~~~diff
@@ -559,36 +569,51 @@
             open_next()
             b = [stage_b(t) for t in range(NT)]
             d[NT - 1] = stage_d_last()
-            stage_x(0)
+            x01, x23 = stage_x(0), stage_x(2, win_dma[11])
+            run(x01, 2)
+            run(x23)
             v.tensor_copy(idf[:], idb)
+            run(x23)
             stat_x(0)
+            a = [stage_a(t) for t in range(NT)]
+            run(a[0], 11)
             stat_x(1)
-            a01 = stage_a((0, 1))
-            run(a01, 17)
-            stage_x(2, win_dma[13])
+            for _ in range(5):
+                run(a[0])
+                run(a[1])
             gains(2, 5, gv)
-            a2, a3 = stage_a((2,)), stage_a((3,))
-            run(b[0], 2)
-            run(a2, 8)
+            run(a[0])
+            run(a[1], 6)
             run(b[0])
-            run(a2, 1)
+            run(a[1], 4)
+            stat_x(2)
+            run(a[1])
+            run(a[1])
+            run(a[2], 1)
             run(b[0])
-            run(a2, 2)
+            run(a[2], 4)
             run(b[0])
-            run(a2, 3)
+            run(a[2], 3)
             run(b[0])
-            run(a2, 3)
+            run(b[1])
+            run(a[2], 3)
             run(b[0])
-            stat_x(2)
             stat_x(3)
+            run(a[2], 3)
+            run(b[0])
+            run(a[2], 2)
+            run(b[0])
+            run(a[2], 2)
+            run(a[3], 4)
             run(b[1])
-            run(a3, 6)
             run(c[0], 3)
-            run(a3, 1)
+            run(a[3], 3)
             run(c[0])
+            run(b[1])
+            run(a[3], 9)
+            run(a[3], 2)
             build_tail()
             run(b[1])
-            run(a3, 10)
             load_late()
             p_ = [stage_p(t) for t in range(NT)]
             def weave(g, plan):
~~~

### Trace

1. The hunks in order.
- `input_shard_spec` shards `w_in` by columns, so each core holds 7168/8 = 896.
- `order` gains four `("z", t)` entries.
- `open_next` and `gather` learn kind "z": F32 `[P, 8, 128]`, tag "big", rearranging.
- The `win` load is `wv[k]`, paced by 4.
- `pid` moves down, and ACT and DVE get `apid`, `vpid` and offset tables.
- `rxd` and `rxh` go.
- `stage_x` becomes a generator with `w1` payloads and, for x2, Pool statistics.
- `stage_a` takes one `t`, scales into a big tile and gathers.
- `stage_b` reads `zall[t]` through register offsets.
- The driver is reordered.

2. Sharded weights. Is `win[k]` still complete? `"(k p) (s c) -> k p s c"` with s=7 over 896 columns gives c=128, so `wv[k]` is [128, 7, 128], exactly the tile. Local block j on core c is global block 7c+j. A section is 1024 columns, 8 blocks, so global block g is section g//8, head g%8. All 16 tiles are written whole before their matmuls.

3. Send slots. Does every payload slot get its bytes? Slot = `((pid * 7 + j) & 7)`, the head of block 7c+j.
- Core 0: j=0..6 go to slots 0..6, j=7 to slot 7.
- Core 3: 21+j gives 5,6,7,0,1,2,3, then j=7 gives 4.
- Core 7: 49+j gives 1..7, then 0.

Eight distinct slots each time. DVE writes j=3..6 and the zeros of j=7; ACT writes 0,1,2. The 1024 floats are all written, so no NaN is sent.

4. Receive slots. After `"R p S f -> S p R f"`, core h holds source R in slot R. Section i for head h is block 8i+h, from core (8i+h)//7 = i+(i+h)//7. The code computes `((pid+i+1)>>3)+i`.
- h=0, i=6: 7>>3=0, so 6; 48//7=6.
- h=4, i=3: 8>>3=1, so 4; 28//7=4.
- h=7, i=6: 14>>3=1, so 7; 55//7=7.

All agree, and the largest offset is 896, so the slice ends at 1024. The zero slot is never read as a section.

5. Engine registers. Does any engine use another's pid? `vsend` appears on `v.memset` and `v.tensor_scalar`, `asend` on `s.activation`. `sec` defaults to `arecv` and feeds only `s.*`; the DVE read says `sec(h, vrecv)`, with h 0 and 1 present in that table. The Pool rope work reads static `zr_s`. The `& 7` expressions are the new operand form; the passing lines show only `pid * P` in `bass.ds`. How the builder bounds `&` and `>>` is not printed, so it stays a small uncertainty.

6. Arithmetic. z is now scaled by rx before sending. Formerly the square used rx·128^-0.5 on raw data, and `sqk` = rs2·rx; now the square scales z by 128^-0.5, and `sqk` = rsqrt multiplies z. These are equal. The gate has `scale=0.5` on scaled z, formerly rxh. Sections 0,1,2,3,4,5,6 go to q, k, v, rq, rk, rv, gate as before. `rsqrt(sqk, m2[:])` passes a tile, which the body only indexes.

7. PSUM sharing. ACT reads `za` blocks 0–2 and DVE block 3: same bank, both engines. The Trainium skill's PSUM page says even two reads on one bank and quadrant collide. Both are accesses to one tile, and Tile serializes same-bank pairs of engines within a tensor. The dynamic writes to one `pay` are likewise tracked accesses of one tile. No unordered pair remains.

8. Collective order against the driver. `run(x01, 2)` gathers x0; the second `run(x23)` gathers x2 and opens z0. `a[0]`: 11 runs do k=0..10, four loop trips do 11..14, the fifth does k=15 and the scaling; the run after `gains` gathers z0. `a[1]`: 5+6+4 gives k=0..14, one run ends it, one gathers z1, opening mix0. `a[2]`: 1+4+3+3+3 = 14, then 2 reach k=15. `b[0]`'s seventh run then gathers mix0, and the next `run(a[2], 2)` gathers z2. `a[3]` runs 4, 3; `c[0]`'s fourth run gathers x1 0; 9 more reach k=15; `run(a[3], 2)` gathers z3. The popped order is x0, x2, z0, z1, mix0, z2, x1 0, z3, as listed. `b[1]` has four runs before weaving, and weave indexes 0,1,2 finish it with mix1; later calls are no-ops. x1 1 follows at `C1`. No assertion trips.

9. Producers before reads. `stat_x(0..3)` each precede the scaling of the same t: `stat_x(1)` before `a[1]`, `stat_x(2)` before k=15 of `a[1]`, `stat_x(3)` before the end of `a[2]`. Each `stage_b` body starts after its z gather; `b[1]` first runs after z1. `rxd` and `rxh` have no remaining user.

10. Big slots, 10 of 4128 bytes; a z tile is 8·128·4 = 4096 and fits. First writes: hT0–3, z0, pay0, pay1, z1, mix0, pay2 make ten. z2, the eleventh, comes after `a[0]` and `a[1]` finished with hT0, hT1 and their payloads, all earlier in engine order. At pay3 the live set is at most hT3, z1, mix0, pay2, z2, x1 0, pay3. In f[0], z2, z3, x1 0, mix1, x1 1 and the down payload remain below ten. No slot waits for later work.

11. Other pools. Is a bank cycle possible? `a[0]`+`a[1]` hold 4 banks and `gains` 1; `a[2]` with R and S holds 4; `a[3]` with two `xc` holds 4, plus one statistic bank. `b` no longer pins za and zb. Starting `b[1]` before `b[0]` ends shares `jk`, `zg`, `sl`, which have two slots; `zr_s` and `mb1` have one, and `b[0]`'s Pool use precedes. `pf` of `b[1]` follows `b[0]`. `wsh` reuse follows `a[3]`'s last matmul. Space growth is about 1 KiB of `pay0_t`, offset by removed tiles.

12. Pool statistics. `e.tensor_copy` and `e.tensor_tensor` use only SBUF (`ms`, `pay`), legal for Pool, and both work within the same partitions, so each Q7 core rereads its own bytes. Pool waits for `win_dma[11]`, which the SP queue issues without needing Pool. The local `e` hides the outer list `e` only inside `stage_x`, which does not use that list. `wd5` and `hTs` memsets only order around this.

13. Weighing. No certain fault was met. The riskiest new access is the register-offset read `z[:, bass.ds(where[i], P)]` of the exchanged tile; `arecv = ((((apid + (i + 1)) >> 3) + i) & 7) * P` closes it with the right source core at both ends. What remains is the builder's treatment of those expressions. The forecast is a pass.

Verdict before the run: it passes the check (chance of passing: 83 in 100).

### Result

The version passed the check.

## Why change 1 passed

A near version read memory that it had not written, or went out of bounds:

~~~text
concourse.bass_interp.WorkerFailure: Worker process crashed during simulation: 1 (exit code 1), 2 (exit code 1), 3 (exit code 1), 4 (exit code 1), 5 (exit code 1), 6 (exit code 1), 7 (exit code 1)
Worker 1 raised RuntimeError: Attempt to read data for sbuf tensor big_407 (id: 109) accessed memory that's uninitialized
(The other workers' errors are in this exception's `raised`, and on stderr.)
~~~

════════════════════

- _WORK ORDER_: Work out how many lines in this material contain the string "scales", and give that number alone.

- _RESPONSE TO THIS TASK_: 2